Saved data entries
Content starts
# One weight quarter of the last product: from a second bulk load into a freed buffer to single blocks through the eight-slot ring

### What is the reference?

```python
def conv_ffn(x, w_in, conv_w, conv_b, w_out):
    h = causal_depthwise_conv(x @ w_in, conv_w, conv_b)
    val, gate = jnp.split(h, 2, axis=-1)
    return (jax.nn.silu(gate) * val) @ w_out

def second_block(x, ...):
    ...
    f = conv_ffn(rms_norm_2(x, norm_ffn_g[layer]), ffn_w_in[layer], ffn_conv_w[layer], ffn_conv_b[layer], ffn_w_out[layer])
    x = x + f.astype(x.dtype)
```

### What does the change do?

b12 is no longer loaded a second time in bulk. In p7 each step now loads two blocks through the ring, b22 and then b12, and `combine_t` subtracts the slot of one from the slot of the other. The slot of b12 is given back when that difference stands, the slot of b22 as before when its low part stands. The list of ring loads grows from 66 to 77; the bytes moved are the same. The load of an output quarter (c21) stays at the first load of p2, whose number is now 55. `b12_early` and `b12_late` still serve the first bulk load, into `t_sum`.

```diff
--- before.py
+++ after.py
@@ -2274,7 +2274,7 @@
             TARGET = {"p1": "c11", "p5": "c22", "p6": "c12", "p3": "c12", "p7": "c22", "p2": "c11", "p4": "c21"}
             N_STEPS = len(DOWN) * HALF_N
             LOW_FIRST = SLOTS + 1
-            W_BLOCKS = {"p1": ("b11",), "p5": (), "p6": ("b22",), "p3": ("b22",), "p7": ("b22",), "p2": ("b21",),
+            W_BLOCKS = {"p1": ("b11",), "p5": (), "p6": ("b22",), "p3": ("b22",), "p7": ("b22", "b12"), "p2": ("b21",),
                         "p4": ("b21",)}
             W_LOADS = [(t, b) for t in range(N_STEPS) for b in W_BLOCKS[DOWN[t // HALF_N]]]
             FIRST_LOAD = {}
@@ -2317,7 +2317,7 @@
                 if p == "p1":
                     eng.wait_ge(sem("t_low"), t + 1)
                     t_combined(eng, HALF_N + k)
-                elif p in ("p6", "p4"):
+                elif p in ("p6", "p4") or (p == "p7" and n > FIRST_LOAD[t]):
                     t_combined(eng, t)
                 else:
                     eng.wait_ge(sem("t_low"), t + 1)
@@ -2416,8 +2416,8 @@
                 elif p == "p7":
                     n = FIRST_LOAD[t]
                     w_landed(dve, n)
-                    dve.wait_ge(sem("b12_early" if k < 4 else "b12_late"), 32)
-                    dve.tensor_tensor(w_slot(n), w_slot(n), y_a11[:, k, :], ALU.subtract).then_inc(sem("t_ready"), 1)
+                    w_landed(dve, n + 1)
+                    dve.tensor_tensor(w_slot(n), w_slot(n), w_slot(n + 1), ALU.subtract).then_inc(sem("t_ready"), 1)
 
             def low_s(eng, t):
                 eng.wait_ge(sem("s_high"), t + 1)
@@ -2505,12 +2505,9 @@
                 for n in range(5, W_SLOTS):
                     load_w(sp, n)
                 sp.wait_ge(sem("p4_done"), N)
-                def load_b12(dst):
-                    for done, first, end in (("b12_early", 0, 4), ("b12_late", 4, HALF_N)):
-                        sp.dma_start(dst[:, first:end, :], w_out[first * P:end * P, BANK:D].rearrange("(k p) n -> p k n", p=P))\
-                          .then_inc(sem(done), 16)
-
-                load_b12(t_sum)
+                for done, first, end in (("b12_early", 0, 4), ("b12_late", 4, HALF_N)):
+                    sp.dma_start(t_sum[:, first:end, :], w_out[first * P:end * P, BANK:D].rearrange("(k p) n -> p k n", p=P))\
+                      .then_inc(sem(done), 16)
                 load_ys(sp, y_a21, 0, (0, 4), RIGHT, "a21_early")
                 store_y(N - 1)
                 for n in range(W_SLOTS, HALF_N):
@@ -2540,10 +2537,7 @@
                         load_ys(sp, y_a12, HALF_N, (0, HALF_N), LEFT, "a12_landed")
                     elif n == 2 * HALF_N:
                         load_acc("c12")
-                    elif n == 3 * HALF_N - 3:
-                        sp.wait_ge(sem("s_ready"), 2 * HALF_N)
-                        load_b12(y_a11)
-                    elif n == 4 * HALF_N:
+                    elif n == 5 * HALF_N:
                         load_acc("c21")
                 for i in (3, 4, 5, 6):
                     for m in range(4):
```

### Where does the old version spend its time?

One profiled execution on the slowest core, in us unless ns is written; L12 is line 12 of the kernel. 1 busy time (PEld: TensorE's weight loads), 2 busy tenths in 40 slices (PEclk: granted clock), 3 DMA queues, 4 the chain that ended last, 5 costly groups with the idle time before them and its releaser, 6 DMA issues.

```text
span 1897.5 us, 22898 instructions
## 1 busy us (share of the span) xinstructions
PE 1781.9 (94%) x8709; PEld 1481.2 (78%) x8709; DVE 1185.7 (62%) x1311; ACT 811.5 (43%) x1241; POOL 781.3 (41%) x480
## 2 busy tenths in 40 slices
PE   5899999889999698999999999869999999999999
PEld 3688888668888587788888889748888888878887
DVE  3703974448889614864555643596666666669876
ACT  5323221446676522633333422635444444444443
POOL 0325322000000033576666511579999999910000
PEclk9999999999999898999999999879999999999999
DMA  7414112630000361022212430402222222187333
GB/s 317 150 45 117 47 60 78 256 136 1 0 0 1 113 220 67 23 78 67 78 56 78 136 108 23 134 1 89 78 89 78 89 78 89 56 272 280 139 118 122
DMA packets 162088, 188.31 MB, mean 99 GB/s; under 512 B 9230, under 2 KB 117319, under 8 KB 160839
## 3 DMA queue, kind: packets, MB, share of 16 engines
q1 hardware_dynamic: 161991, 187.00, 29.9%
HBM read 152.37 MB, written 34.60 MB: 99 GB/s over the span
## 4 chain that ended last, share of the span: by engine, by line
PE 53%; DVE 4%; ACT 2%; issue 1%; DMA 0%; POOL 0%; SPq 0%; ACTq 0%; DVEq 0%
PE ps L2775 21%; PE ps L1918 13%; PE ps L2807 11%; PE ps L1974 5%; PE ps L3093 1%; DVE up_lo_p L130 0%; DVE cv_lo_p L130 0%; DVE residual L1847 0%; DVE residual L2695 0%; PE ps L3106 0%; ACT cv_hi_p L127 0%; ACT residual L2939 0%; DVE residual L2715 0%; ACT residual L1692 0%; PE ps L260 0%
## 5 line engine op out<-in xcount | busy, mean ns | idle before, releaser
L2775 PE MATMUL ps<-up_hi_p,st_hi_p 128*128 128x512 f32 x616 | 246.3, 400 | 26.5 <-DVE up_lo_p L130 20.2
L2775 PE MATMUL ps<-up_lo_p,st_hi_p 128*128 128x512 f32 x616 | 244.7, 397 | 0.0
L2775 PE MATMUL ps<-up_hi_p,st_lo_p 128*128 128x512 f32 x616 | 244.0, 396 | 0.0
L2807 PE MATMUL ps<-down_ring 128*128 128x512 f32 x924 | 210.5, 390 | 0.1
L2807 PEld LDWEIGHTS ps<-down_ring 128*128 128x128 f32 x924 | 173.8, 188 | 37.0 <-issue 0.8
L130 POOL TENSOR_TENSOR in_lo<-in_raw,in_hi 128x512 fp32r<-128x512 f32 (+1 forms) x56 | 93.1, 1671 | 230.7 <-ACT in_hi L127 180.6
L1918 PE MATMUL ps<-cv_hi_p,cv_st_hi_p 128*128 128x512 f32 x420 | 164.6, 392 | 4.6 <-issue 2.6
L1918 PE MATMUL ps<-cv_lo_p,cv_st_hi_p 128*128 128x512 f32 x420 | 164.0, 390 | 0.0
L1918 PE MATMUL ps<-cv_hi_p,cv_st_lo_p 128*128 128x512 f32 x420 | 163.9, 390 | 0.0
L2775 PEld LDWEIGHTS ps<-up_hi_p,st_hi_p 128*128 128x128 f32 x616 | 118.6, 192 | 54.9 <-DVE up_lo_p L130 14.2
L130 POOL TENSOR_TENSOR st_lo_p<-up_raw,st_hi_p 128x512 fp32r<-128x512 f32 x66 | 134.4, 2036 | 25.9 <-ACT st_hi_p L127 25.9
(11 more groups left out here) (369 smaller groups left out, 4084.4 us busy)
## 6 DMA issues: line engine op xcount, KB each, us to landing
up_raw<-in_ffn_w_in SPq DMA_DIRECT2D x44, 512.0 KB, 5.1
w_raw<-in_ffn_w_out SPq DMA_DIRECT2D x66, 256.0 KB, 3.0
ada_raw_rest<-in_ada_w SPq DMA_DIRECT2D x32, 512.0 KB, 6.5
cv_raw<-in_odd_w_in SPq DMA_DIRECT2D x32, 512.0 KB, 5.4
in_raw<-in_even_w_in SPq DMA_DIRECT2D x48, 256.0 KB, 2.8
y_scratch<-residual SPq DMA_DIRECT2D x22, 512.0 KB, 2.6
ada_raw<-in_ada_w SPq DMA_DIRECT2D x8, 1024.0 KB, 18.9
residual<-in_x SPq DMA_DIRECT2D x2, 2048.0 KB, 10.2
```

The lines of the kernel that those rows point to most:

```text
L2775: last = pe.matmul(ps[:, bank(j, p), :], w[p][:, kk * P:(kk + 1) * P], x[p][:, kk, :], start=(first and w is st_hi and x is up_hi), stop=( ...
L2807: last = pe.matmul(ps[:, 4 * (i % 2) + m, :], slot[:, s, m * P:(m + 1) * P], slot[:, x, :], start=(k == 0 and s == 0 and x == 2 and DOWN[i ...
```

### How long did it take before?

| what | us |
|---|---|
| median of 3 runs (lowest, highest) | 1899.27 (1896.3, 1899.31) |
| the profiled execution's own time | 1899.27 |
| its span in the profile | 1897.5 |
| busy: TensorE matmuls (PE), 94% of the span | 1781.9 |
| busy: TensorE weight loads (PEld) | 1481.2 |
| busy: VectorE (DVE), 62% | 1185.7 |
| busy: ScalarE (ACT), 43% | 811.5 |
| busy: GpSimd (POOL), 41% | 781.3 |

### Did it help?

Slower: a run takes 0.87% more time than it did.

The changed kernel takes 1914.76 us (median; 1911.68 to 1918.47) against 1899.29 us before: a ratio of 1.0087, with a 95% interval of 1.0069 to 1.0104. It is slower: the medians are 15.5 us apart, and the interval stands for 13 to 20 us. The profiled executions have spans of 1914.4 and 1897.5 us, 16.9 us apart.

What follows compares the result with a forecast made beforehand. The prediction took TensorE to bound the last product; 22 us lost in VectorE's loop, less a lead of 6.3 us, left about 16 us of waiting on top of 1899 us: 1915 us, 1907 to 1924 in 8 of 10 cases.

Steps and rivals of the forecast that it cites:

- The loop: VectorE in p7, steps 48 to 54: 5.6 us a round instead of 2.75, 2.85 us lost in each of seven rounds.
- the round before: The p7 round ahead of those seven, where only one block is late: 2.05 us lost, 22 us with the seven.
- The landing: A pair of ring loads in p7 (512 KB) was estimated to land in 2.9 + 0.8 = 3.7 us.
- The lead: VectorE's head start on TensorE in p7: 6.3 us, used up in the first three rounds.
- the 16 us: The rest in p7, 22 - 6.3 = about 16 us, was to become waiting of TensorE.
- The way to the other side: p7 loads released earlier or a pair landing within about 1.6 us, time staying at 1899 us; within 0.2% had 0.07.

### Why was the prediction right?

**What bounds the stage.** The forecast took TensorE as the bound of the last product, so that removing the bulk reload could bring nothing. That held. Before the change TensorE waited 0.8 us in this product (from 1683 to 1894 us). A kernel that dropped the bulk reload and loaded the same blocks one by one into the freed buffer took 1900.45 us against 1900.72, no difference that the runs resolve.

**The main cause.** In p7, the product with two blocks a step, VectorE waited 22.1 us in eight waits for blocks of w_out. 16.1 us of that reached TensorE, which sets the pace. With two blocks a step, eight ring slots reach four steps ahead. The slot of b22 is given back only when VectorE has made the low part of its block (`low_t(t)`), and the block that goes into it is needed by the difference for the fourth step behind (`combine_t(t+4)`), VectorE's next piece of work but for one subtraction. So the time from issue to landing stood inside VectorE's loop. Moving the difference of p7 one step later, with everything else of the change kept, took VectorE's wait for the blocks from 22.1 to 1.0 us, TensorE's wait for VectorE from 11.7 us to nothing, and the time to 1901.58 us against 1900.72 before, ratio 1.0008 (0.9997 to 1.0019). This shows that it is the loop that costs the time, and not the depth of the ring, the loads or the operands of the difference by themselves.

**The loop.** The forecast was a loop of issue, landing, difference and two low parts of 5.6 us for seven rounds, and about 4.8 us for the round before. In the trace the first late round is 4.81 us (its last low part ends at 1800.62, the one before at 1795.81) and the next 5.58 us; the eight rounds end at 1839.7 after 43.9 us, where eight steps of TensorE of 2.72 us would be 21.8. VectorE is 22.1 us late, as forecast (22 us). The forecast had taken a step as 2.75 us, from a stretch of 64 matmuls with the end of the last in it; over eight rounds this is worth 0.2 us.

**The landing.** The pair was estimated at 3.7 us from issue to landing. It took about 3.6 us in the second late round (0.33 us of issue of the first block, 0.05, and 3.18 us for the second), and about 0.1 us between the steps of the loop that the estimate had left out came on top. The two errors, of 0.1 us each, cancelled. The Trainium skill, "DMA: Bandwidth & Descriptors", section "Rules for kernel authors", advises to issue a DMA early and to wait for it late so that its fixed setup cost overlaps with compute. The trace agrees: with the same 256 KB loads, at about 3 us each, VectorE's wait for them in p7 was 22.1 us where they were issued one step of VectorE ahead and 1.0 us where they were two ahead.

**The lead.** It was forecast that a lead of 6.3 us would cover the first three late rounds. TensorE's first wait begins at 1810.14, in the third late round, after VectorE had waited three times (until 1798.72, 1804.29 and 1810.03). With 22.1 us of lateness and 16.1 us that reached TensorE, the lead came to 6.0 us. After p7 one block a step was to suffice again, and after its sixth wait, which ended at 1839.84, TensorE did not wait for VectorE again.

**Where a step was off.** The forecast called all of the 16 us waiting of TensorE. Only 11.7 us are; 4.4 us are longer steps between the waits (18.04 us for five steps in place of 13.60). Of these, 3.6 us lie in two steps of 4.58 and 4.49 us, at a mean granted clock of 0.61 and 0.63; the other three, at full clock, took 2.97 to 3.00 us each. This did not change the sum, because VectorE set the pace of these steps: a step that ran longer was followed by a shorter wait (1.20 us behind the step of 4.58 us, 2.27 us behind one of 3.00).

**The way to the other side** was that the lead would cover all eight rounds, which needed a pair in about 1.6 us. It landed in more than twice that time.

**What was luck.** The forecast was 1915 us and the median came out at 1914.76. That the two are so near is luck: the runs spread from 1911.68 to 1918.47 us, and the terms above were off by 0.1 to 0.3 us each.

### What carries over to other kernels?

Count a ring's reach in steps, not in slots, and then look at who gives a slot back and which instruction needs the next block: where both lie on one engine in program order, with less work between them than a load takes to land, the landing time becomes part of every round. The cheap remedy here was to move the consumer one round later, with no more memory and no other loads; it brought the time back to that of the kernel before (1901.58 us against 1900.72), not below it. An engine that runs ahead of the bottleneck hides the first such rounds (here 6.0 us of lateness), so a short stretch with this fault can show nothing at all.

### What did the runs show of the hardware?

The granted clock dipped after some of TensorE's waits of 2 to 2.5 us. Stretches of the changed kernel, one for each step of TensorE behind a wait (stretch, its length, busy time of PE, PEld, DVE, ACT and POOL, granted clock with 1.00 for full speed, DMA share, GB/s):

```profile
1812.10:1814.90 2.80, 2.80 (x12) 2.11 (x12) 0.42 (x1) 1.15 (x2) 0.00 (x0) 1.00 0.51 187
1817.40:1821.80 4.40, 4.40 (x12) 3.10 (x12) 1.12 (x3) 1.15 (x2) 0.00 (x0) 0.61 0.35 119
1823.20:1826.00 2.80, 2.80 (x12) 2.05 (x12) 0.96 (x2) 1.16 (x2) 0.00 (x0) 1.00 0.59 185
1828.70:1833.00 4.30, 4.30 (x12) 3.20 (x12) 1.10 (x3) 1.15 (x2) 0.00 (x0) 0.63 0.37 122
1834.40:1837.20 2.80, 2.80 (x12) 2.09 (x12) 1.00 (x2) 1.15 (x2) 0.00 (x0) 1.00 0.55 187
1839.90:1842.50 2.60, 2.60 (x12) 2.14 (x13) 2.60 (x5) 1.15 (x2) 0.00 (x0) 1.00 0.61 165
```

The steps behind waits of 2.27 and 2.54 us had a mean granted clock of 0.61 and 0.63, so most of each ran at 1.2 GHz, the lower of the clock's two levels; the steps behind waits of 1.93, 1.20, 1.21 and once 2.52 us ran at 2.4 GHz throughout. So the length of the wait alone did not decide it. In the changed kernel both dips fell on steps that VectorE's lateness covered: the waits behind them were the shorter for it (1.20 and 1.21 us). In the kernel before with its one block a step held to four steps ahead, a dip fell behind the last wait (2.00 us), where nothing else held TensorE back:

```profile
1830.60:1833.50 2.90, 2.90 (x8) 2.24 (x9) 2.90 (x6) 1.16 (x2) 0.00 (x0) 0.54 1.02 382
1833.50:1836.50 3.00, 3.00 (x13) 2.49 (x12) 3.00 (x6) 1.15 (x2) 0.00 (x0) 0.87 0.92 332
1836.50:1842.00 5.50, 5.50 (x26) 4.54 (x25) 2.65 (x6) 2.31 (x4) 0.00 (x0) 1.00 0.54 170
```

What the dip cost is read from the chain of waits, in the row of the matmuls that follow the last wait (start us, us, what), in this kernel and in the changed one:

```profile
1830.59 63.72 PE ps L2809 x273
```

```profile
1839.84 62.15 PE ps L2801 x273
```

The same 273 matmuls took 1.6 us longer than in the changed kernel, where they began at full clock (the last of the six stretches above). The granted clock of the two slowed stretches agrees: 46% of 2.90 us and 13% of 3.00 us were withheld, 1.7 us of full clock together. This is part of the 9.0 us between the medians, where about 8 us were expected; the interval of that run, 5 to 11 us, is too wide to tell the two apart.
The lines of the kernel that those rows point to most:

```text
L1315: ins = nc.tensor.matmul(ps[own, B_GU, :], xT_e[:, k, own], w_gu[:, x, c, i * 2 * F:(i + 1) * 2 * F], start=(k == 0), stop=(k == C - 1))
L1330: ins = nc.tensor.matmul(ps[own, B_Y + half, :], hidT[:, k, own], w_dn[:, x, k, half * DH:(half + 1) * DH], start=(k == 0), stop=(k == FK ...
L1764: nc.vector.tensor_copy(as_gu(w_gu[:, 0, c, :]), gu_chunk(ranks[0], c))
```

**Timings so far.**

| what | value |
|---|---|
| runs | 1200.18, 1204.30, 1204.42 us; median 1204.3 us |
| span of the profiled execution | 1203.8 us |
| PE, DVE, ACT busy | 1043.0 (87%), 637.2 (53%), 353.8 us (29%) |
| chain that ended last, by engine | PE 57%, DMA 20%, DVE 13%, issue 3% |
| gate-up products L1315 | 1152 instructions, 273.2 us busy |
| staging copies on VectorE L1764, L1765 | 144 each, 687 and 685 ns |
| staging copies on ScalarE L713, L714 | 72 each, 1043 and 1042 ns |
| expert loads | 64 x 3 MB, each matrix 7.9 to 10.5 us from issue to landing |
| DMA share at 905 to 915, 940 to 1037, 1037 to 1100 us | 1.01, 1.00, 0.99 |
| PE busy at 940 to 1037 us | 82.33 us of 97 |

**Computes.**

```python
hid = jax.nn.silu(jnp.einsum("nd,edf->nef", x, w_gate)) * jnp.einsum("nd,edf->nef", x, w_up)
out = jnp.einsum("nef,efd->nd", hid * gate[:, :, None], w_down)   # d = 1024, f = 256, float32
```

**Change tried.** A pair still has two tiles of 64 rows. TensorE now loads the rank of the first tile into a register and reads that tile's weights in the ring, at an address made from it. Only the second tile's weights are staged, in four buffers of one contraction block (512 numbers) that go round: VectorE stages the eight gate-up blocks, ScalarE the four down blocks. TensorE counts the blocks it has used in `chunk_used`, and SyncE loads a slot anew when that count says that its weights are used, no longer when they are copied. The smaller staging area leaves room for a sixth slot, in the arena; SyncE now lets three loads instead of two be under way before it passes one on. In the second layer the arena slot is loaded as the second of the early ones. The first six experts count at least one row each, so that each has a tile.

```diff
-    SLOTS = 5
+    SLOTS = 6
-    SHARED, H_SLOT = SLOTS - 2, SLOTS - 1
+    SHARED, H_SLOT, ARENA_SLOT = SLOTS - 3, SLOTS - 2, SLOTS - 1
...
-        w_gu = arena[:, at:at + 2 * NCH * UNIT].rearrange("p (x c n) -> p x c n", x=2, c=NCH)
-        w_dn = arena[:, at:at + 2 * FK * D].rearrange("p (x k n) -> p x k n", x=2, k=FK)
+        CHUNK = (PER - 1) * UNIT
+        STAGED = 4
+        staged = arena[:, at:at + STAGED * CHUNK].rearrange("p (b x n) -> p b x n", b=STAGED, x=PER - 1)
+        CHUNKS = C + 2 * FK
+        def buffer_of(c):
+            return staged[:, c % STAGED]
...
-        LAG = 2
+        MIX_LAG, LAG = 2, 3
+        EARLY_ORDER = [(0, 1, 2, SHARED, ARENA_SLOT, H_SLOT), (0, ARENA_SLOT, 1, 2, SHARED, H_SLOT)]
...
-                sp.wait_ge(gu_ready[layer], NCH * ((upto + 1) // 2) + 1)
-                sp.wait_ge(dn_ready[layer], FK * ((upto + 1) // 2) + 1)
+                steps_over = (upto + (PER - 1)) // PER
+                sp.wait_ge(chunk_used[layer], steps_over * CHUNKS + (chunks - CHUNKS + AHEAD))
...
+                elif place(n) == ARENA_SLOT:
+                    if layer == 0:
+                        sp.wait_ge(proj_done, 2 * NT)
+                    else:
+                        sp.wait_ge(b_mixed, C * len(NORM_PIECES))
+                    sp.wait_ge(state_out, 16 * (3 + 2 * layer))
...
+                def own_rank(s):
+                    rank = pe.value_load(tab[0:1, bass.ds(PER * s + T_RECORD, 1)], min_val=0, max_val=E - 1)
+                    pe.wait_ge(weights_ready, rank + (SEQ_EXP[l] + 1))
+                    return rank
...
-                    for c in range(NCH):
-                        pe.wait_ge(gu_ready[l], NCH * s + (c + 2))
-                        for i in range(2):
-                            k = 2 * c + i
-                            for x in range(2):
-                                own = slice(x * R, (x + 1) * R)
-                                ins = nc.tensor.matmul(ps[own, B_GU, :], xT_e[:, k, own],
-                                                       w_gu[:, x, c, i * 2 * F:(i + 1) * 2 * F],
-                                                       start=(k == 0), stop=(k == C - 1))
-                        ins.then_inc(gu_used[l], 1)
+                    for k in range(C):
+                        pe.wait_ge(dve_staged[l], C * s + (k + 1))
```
Content ends
> **Task description**
Across the data above, count the lines that include the word "einsum", and respond with the number alone.

> **Task response**
2